## ABOUT THIS TASK
When the line containing "A forecast was" appears in the entries below, begin printing there and stop after the line containing "### Why the"; print each of those lines exactly and no other line.

::: EXERCISE INPUTS

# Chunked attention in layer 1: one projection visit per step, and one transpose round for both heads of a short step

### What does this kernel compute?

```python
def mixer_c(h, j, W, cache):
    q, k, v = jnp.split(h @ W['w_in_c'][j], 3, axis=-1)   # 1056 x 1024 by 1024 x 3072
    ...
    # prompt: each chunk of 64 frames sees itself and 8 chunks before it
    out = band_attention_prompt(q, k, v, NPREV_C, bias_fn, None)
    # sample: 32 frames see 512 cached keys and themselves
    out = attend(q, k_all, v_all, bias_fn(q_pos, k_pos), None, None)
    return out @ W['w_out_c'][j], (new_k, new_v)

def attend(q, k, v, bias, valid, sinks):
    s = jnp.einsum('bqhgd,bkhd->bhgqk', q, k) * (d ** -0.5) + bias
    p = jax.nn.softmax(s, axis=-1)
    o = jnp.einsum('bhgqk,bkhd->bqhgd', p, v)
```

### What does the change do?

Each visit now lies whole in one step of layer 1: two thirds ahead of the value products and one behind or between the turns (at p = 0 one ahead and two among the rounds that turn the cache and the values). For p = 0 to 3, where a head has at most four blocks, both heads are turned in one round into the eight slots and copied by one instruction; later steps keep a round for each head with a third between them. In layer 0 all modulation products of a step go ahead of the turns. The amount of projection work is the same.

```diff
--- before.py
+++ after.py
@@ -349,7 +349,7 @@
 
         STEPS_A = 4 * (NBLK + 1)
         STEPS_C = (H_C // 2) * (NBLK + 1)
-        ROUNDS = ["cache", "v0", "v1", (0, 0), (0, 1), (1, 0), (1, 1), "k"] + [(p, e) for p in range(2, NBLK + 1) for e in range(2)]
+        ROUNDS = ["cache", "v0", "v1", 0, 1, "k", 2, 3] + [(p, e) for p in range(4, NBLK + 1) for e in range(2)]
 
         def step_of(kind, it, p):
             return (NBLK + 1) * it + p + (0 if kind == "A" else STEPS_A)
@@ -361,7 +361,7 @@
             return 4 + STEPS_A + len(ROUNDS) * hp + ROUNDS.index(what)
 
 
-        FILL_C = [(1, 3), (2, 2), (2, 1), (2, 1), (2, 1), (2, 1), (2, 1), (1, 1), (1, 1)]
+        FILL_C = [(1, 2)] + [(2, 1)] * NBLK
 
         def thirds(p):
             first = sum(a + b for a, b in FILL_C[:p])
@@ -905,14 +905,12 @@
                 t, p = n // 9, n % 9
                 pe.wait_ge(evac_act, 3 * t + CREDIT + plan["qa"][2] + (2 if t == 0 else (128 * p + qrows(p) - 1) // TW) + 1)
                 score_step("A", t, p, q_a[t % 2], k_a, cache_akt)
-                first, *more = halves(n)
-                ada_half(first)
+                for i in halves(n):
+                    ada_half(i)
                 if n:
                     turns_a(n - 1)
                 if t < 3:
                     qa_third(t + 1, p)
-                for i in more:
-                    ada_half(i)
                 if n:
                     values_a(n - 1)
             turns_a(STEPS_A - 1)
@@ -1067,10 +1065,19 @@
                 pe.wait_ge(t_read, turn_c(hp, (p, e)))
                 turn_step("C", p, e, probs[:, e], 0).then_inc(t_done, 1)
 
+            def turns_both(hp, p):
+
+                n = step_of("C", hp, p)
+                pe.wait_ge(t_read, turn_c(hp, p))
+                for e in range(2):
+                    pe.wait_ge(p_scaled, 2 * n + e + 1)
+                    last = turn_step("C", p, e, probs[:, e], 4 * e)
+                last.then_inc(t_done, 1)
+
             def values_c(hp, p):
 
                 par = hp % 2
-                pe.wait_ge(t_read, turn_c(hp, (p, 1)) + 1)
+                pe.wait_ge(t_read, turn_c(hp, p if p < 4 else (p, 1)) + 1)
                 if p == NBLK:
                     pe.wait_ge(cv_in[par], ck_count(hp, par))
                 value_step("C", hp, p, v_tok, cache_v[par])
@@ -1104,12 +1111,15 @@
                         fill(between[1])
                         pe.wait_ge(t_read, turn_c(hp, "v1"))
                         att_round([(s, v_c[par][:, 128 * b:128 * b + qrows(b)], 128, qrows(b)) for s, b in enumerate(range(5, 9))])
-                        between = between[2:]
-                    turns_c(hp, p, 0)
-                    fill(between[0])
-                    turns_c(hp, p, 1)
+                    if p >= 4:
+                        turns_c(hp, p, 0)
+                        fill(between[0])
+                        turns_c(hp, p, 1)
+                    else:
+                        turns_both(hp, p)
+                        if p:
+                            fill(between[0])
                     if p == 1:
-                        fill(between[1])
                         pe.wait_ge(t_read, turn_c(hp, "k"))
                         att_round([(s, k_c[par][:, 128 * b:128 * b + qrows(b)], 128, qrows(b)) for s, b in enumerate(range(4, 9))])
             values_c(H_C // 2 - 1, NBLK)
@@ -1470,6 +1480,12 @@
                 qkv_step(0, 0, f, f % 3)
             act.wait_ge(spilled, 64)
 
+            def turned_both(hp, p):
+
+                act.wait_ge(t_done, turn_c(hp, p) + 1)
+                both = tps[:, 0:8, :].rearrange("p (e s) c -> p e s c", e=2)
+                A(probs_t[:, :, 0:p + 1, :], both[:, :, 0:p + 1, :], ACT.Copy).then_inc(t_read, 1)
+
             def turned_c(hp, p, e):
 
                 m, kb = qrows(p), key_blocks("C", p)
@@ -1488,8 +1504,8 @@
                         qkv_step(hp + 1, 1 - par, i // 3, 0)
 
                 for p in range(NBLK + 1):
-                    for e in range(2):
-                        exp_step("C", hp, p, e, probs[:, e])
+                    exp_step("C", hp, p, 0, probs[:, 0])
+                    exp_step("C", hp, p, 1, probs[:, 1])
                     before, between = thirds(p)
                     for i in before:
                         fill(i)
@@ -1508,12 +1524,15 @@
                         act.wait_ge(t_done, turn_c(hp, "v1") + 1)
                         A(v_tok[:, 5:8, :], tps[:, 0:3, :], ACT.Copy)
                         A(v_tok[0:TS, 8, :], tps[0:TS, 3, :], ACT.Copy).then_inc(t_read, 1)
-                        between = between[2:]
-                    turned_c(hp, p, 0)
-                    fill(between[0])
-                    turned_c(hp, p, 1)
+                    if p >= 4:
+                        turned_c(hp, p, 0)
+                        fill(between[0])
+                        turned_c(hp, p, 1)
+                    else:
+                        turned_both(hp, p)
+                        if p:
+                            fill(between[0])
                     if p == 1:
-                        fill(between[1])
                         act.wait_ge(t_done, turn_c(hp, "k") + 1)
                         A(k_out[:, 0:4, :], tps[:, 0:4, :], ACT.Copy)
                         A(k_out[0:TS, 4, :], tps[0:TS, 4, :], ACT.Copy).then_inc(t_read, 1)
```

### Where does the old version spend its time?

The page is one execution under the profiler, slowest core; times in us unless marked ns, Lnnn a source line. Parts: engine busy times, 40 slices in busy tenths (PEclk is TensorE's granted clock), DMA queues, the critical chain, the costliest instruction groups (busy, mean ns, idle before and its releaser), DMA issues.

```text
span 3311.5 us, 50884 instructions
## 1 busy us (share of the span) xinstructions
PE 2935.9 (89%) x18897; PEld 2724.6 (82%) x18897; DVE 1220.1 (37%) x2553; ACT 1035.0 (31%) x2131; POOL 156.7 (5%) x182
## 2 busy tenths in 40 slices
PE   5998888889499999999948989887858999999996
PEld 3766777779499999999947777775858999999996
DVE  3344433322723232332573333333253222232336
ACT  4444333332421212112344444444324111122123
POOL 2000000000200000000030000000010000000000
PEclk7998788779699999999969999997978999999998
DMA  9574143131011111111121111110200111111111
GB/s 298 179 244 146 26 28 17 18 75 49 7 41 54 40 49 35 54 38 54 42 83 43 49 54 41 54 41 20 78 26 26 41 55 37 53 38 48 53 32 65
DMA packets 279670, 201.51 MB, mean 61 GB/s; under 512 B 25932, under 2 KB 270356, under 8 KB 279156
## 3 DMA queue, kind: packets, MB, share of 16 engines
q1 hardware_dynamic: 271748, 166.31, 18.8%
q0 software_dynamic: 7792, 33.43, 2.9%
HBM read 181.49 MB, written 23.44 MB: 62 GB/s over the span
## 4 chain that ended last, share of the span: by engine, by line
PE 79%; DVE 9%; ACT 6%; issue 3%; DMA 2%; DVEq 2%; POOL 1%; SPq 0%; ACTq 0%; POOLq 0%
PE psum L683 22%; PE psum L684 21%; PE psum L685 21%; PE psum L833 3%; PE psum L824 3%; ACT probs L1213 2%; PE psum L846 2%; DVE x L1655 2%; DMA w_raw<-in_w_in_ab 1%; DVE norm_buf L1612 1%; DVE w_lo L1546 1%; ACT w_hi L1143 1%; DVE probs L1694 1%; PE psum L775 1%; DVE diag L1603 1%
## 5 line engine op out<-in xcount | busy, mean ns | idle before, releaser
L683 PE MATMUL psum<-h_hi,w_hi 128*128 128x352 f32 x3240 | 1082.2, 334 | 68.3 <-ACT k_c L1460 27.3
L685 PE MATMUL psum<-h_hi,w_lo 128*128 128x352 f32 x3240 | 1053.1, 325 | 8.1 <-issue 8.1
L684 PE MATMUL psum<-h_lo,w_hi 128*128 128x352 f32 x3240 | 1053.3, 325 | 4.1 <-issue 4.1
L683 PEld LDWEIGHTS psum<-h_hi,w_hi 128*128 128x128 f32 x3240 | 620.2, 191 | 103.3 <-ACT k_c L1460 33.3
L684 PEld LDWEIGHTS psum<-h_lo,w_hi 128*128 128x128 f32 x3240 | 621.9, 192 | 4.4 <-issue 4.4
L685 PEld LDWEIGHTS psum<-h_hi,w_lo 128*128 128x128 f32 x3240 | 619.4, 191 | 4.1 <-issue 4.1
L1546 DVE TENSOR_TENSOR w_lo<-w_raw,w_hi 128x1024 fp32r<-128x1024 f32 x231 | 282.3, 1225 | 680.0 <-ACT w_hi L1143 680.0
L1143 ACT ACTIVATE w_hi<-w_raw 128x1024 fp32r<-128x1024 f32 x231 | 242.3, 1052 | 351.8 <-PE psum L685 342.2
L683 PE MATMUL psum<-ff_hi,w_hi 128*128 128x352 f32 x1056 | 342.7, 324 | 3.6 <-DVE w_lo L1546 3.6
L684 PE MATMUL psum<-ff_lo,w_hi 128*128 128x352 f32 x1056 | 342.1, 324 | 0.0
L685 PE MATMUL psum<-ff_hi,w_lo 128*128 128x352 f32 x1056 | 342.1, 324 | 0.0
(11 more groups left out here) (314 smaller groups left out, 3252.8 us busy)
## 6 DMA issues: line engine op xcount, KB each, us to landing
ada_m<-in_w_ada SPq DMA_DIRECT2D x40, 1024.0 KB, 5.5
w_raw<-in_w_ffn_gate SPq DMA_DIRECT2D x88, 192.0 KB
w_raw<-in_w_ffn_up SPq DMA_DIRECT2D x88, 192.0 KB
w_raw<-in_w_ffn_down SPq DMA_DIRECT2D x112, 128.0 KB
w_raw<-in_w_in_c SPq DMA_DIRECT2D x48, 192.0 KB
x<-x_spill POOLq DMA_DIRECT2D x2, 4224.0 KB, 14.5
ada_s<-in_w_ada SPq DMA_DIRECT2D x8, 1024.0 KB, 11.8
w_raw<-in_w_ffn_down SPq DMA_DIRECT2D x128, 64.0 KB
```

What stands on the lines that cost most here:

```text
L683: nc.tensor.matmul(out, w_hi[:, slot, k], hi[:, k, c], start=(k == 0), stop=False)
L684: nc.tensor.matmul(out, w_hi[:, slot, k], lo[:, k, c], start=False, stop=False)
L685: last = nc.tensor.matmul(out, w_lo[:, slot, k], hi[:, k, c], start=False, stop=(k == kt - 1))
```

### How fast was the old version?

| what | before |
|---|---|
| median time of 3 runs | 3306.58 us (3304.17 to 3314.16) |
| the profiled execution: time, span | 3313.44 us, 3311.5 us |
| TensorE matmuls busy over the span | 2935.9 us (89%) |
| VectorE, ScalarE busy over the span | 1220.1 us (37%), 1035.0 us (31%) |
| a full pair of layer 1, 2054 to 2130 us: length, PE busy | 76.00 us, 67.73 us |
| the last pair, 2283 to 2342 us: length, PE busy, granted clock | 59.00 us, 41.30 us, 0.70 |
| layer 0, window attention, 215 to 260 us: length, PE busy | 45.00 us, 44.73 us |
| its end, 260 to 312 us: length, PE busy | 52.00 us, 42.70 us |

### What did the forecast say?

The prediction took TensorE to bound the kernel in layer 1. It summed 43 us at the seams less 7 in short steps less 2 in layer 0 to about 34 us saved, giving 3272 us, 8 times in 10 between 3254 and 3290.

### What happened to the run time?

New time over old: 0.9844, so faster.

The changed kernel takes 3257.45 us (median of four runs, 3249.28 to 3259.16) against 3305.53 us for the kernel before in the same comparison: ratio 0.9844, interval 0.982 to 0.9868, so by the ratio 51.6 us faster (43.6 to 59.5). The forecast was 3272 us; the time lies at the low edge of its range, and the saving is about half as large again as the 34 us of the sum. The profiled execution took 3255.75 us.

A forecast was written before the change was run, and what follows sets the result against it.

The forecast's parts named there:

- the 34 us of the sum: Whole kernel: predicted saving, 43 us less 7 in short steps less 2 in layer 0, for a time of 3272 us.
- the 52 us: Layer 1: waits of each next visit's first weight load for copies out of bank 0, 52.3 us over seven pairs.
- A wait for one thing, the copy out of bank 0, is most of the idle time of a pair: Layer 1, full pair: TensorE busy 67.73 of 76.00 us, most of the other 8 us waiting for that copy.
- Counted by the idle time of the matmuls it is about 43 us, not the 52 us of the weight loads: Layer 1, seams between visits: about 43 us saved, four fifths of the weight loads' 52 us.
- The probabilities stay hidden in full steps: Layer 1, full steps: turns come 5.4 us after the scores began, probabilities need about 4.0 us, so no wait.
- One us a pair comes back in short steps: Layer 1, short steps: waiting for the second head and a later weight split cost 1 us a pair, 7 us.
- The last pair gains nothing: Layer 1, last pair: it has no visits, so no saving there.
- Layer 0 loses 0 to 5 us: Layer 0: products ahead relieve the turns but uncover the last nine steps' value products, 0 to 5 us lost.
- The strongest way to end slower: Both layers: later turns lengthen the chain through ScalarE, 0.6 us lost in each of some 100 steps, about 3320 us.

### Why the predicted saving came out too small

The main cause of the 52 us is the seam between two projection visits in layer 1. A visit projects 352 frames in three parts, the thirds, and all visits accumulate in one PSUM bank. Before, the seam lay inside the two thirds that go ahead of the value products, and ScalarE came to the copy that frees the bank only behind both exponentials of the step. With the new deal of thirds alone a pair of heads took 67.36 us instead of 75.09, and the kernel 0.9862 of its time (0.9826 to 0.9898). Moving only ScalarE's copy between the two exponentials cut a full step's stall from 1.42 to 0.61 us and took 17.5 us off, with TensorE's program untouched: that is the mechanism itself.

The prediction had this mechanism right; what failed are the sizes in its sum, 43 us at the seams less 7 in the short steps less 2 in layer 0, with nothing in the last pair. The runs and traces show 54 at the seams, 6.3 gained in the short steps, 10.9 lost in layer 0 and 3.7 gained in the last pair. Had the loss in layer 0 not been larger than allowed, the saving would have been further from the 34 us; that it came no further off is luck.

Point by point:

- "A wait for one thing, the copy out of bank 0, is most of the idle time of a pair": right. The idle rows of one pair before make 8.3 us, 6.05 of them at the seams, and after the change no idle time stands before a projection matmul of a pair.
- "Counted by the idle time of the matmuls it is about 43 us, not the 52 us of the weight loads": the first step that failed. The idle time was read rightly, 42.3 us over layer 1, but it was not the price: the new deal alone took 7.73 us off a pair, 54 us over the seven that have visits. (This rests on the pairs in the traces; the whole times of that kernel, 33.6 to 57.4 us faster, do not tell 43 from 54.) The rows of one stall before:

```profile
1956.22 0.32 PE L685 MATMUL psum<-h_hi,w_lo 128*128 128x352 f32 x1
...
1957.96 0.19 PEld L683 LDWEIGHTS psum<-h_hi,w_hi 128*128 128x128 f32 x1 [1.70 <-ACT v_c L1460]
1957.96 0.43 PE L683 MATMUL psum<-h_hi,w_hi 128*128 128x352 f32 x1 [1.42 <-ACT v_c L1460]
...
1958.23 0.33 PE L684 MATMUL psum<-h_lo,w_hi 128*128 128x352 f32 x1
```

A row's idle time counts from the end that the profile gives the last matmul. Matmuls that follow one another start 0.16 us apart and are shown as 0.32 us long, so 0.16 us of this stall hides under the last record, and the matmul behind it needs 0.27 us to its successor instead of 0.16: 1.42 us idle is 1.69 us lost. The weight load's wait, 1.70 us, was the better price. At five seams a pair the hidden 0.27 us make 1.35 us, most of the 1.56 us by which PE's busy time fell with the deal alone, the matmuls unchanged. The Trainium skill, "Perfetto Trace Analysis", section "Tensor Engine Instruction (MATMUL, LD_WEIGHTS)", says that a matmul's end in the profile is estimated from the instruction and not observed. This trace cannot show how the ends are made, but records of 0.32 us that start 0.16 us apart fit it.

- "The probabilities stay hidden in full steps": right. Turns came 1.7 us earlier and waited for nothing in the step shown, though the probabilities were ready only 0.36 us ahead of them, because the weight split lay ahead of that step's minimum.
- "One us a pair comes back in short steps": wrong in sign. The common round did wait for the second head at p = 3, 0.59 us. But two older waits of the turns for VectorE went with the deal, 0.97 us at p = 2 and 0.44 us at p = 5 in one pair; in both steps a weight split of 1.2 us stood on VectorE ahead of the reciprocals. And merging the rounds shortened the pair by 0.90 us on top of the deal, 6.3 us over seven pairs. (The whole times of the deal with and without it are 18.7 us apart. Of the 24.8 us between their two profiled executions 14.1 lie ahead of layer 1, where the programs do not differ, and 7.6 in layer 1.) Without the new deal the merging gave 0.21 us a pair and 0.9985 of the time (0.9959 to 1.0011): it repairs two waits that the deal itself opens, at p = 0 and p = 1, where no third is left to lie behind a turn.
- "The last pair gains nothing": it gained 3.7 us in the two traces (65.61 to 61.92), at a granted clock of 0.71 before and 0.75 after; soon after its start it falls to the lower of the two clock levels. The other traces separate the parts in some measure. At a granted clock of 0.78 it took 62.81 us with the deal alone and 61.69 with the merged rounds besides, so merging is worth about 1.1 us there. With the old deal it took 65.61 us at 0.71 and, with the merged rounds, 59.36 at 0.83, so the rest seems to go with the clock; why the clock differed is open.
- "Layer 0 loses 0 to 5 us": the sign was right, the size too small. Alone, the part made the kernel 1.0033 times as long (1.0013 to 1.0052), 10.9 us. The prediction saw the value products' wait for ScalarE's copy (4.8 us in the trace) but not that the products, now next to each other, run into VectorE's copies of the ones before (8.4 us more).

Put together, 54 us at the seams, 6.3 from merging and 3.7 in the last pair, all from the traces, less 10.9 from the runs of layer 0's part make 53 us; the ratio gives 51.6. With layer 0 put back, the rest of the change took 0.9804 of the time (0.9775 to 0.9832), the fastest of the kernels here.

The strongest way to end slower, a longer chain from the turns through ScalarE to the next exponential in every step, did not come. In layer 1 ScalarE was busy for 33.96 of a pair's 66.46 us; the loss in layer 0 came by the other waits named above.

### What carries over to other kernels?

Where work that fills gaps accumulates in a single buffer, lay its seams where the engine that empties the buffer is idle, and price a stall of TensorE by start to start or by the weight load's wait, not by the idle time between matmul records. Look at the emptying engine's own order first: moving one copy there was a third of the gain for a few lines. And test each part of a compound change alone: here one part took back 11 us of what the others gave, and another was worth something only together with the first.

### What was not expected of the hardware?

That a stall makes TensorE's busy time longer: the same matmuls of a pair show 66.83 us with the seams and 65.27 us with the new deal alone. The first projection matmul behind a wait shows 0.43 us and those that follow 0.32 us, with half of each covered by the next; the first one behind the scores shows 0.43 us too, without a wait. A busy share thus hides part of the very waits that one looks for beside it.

::::::

## TASK SOLUTION
A forecast was written before the change was run, and what follows sets the result against it.

The forecast's parts named there:

- the 34 us of the sum: Whole kernel: predicted saving, 43 us less 7 in short steps less 2 in layer 0, for a time of 3272 us.
- the 52 us: Layer 1: waits of each next visit's first weight load for copies out of bank 0, 52.3 us over seven pairs.
- A wait for one thing, the copy out of bank 0, is most of the idle time of a pair: Layer 1, full pair: TensorE busy 67.73 of 76.00 us, most of the other 8 us waiting for that copy.
- Counted by the idle time of the matmuls it is about 43 us, not the 52 us of the weight loads: Layer 1, seams between visits: about 43 us saved, four fifths of the weight loads' 52 us.
- The probabilities stay hidden in full steps: Layer 1, full steps: turns come 5.4 us after the scores began, probabilities need about 4.0 us, so no wait.
- One us a pair comes back in short steps: Layer 1, short steps: waiting for the second head and a later weight split cost 1 us a pair, 7 us.
- The last pair gains nothing: Layer 1, last pair: it has no visits, so no saving there.
- Layer 0 loses 0 to 5 us: Layer 0: products ahead relieve the turns but uncover the last nine steps' value products, 0 to 5 us lost.
- The strongest way to end slower: Both layers: later turns lengthen the chain through ScalarE, 0.6 us lost in each of some 100 steps, about 3320 us.

### Why the predicted saving came out too small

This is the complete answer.